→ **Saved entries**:
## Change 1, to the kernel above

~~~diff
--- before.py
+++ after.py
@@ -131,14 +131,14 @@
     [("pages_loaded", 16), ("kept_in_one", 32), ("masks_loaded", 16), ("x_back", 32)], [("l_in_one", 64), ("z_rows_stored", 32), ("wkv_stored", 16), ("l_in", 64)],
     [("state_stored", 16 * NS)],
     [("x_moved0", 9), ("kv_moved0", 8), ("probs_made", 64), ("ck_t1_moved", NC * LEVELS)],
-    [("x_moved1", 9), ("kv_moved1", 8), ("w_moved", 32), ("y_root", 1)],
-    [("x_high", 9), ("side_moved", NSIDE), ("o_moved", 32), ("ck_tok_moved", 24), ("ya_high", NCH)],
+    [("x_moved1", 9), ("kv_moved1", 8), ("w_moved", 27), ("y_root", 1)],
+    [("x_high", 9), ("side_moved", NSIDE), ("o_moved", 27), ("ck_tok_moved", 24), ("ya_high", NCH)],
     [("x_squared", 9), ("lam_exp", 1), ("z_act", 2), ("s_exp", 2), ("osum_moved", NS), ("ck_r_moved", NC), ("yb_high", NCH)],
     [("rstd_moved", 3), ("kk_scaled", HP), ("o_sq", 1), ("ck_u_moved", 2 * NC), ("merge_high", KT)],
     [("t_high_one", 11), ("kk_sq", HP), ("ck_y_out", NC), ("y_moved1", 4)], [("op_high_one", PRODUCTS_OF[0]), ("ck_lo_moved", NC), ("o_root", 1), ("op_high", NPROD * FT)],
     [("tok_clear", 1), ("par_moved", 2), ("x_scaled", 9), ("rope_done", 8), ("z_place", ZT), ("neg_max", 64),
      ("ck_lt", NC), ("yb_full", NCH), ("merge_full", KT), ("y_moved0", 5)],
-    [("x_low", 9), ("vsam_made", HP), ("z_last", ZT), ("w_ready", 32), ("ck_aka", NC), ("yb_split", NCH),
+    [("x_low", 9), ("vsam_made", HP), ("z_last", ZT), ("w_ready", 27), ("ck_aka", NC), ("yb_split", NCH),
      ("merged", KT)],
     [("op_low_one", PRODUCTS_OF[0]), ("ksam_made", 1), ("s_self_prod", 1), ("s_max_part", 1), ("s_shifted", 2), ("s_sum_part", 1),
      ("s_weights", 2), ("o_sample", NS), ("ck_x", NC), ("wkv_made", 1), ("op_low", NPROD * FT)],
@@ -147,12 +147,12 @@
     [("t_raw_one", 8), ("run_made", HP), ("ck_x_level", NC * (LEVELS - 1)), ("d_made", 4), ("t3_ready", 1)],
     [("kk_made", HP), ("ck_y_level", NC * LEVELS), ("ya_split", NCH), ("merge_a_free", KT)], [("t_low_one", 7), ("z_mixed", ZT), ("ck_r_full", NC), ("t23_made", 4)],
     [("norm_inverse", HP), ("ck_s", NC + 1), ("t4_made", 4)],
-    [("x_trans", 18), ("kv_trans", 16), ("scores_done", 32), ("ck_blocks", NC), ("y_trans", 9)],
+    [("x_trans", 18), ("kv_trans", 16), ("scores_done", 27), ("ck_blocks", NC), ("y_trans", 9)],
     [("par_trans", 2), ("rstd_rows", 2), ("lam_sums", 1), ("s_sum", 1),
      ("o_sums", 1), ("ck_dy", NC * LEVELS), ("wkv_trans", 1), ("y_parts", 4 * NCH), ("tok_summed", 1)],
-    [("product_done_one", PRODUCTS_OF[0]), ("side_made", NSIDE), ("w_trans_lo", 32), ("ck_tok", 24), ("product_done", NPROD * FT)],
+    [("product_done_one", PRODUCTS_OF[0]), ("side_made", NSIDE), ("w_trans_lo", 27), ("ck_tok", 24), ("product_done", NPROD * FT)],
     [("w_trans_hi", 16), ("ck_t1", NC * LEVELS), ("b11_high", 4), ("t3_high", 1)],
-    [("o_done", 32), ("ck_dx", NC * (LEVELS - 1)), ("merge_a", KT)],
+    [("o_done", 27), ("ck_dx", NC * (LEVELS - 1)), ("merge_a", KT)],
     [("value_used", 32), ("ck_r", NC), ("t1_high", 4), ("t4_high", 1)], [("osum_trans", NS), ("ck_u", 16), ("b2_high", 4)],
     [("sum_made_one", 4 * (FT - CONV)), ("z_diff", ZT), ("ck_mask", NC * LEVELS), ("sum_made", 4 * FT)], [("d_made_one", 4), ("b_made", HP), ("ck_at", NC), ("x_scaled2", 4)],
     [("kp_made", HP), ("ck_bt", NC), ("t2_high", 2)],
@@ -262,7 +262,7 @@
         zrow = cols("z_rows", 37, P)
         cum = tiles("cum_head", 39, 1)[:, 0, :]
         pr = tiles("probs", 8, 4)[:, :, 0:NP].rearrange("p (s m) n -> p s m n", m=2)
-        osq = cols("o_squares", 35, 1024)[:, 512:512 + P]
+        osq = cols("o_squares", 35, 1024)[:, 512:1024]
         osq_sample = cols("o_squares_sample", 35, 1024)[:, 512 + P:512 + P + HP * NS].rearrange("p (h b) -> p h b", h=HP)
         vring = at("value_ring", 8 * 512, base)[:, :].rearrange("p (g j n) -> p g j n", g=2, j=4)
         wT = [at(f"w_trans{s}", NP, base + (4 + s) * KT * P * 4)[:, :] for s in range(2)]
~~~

--

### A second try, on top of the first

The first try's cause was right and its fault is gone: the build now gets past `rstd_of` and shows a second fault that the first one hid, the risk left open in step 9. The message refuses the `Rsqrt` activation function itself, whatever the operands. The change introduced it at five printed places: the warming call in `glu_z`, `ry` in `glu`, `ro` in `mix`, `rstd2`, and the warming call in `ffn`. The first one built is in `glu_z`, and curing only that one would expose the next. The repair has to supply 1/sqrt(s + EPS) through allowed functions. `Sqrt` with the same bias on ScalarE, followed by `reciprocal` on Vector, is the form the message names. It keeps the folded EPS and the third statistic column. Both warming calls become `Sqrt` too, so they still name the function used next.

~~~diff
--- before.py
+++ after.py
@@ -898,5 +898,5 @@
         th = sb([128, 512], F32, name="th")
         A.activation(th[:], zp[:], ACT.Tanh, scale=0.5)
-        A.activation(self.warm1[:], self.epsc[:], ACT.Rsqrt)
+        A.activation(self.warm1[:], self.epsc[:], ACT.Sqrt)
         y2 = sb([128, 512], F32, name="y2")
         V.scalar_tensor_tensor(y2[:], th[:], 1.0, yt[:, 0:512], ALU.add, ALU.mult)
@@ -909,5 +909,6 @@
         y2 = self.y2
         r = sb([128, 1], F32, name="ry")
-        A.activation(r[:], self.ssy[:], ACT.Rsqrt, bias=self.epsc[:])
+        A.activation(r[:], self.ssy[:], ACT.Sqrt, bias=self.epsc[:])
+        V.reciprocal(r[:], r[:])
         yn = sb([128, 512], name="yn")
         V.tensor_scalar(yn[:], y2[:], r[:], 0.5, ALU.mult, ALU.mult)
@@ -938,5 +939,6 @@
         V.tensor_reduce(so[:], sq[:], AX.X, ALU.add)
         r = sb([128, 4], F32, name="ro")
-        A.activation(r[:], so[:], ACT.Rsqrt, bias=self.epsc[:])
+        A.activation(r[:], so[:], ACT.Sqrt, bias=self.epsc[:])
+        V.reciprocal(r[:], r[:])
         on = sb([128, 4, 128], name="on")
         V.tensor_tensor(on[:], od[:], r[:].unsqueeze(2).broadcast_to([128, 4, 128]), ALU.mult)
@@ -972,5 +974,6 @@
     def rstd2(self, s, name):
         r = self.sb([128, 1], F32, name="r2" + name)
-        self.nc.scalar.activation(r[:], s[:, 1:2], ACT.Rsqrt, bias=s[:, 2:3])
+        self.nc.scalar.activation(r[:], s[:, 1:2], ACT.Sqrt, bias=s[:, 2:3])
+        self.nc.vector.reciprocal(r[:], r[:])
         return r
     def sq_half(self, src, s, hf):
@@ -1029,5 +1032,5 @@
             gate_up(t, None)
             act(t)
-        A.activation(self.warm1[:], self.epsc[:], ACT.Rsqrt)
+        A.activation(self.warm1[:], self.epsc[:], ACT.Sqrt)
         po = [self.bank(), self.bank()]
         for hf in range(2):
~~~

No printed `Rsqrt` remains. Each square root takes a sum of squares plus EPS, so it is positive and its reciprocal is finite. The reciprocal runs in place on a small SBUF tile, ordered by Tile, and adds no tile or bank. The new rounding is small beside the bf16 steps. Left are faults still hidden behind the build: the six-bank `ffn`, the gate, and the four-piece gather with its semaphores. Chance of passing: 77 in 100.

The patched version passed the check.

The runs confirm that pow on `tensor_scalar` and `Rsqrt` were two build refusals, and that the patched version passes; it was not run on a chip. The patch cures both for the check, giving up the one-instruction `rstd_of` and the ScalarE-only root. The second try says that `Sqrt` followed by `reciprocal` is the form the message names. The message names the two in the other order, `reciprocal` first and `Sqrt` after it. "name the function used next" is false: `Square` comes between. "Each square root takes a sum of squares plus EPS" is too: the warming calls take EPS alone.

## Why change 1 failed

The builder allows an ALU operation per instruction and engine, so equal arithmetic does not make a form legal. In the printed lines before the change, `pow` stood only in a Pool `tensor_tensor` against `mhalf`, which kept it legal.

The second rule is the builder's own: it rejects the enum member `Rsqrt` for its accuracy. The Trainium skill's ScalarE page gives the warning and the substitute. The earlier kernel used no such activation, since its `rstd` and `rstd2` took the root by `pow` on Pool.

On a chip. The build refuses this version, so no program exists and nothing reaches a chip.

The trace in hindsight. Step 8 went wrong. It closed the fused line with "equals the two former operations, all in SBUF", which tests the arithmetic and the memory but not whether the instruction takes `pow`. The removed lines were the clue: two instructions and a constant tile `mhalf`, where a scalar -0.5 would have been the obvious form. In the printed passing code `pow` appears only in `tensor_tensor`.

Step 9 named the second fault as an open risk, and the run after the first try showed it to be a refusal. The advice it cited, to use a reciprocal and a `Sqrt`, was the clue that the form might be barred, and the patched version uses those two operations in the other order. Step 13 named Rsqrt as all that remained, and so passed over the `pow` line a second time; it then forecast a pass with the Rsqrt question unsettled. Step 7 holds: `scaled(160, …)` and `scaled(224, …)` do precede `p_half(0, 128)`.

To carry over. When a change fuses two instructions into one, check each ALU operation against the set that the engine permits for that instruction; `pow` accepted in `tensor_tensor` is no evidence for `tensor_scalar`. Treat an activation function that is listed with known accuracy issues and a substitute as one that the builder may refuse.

---

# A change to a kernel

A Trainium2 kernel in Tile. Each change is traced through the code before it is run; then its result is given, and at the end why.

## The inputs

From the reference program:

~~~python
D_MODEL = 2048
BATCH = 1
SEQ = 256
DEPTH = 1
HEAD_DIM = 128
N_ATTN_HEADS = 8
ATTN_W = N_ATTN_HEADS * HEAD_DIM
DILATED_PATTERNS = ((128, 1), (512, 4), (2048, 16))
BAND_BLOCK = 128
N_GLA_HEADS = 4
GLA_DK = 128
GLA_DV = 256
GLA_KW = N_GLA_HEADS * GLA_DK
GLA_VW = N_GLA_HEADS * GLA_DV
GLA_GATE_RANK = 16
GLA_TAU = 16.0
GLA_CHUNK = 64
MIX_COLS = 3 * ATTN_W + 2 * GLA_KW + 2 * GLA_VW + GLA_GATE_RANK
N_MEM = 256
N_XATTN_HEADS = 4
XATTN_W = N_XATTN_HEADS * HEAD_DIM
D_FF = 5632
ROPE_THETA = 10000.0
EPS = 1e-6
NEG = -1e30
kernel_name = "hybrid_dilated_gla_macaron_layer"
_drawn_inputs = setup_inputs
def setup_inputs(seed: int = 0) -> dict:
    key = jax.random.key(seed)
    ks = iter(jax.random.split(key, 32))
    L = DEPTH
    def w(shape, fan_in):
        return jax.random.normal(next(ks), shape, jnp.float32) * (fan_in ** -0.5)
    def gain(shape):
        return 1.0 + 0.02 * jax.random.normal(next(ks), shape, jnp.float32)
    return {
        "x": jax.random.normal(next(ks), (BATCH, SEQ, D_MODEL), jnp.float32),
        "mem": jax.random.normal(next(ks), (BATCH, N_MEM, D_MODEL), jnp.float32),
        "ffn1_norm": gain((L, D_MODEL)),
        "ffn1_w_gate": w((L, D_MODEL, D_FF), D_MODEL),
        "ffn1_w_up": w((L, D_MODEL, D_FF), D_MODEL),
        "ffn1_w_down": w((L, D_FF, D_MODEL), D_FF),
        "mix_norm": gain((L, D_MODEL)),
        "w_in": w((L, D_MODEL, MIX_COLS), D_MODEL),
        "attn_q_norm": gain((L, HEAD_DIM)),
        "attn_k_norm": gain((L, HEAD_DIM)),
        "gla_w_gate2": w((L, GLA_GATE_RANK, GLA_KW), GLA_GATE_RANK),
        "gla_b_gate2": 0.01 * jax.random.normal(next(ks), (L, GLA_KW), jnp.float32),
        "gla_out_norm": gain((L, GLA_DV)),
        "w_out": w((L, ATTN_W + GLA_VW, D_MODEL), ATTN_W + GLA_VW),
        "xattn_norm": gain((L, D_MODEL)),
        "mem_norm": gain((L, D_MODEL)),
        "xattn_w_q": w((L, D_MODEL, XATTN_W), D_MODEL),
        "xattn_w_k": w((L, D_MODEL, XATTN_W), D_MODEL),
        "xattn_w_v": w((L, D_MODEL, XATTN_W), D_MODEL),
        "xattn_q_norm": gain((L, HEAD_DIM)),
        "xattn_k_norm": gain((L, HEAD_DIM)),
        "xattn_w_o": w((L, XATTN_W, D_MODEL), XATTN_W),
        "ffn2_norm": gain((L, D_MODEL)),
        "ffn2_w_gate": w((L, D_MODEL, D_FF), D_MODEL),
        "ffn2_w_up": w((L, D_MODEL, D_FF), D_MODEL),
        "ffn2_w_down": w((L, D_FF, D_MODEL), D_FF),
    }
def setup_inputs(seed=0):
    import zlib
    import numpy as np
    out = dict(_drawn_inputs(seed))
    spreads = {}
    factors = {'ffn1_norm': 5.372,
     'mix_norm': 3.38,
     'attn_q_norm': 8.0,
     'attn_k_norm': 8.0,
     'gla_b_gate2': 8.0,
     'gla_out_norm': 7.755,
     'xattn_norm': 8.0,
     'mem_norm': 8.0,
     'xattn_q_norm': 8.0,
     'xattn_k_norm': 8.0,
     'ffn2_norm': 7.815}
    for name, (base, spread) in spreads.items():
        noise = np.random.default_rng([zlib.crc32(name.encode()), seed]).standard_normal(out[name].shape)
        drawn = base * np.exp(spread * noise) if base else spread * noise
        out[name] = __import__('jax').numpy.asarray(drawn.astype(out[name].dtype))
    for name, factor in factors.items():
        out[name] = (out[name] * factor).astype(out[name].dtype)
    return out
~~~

→ **WHAT YOU ARE ASKED TO DO**:
From the data above, determine how many lines hold "dtype", and write only the number.

→ **RESULT FOR THIS TASK**:
2